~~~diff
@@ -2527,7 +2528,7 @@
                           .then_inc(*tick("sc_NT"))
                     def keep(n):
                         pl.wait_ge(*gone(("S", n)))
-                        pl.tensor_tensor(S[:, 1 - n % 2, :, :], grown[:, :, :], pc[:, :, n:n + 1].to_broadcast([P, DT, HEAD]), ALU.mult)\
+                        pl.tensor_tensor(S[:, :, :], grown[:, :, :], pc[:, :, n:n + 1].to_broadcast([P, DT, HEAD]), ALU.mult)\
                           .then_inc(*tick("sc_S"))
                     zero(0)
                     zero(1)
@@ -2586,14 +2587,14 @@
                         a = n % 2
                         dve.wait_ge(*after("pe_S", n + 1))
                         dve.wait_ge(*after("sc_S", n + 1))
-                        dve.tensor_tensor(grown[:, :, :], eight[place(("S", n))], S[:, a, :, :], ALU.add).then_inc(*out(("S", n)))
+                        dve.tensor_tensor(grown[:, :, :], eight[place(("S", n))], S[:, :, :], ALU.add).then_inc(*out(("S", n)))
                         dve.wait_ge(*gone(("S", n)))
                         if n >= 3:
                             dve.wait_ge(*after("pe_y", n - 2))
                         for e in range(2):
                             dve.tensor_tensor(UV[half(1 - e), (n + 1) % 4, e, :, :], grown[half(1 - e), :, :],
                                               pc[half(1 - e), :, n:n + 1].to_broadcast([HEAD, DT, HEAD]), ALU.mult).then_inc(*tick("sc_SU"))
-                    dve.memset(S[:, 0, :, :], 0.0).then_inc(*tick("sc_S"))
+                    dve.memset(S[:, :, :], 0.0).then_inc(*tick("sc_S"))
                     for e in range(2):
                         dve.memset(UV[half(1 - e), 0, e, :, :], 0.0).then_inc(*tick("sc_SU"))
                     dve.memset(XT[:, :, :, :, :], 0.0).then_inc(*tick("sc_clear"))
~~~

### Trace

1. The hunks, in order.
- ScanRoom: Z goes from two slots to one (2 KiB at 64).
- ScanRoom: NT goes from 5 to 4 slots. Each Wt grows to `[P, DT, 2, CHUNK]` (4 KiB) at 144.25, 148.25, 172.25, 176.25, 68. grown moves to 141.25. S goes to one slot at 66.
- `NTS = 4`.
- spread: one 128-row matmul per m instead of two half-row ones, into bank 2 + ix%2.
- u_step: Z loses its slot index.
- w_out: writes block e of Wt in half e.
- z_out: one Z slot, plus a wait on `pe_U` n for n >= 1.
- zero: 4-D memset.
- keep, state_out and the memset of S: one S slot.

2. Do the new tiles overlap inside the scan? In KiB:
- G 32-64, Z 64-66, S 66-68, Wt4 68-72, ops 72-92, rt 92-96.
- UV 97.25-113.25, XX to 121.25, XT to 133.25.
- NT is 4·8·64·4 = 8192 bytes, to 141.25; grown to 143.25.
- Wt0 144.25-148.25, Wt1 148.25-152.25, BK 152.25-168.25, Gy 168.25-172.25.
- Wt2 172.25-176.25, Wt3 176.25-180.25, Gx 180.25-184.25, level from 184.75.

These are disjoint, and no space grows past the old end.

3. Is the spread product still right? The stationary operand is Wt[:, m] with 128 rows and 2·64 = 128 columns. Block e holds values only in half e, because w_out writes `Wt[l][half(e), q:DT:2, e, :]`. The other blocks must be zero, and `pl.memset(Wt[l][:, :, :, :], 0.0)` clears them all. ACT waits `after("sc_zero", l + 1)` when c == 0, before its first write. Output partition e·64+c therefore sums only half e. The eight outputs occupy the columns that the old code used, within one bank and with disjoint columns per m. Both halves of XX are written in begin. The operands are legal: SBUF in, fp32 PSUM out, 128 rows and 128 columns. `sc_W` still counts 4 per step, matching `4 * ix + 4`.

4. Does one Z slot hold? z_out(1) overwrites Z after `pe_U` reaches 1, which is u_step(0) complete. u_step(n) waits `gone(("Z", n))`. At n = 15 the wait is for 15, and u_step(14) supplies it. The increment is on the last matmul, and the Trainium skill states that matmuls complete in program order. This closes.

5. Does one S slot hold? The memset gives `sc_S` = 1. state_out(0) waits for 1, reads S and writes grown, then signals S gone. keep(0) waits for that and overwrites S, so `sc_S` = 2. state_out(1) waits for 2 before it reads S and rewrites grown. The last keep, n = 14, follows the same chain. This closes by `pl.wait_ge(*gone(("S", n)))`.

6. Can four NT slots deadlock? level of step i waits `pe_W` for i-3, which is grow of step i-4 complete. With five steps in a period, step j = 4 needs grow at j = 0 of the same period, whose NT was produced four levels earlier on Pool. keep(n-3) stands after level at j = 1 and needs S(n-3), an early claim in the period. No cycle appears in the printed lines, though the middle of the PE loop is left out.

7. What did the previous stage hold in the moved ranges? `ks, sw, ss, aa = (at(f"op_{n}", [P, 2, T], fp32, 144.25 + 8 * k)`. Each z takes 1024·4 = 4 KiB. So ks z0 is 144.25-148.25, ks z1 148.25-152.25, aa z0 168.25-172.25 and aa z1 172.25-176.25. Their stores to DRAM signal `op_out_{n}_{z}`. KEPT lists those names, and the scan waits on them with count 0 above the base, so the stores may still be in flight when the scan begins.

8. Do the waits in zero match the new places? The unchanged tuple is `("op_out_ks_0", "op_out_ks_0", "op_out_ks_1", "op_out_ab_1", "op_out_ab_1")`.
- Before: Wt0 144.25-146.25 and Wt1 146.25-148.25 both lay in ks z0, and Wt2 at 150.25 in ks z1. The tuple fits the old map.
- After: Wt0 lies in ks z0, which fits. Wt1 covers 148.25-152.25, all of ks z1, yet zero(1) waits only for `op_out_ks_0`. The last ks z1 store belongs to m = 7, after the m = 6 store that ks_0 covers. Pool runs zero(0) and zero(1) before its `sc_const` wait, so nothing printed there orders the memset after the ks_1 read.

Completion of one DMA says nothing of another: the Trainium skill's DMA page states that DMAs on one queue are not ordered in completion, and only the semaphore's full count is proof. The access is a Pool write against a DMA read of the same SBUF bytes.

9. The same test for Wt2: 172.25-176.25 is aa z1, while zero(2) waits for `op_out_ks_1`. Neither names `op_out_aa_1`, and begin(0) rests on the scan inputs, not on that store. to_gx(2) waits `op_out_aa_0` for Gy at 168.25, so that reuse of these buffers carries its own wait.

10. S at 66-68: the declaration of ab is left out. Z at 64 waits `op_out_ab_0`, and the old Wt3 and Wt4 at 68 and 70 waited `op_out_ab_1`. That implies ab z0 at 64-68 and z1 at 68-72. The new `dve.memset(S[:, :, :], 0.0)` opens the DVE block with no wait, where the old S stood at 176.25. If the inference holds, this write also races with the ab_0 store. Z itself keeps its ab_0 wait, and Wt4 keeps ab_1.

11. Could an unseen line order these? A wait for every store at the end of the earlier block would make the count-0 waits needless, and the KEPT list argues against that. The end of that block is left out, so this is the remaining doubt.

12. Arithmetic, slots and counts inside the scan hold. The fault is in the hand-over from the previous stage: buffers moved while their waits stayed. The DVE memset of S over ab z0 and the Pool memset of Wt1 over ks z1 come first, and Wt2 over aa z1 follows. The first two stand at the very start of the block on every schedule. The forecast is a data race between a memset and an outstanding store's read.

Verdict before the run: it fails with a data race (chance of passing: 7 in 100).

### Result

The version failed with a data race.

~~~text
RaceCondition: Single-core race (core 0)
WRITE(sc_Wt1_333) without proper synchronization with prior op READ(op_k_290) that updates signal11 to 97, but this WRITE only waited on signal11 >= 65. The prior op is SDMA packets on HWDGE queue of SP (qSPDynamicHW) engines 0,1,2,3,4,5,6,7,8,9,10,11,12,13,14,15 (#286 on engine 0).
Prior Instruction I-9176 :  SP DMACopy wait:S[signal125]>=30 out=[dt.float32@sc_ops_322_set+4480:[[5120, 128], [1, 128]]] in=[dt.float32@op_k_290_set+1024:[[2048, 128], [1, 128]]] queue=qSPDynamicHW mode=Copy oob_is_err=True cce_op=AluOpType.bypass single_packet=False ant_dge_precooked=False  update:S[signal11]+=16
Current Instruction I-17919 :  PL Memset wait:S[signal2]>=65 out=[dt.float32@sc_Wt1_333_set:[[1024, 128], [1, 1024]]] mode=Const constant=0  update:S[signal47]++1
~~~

WORK REQUEST> Beginning with the line that has "3. Is the spread" and ending with the line that has "6. Can four", set down the lines above exactly and include no others.

ANSWER FOR THIS EXERCISE>
3. Is the spread product still right? The stationary operand is Wt[:, m] with 128 rows and 2·64 = 128 columns. Block e holds values only in half e, because w_out writes `Wt[l][half(e), q:DT:2, e, :]`. The other blocks must be zero, and `pl.memset(Wt[l][:, :, :, :], 0.0)` clears them all. ACT waits `after("sc_zero", l + 1)` when c == 0, before its first write. Output partition e·64+c therefore sums only half e. The eight outputs occupy the columns that the old code used, within one bank and with disjoint columns per m. Both halves of XX are written in begin. The operands are legal: SBUF in, fp32 PSUM out, 128 rows and 128 columns. `sc_W` still counts 4 per step, matching `4 * ix + 4`.

4. Does one Z slot hold? z_out(1) overwrites Z after `pe_U` reaches 1, which is u_step(0) complete. u_step(n) waits `gone(("Z", n))`. At n = 15 the wait is for 15, and u_step(14) supplies it. The increment is on the last matmul, and the Trainium skill states that matmuls complete in program order. This closes.

5. Does one S slot hold? The memset gives `sc_S` = 1. state_out(0) waits for 1, reads S and writes grown, then signals S gone. keep(0) waits for that and overwrites S, so `sc_S` = 2. state_out(1) waits for 2 before it reads S and rewrites grown. The last keep, n = 14, follows the same chain. This closes by `pl.wait_ge(*gone(("S", n)))`.

6. Can four NT slots deadlock? level of step i waits `pe_W` for i-3, which is grow of step i-4 complete. With five steps in a period, step j = 4 needs grow at j = 0 of the same period, whose NT was produced four levels earlier on Pool. keep(n-3) stands after level at j = 1 and needs S(n-3), an early claim in the period. No cycle appears in the printed lines, though the middle of the PE loop is left out.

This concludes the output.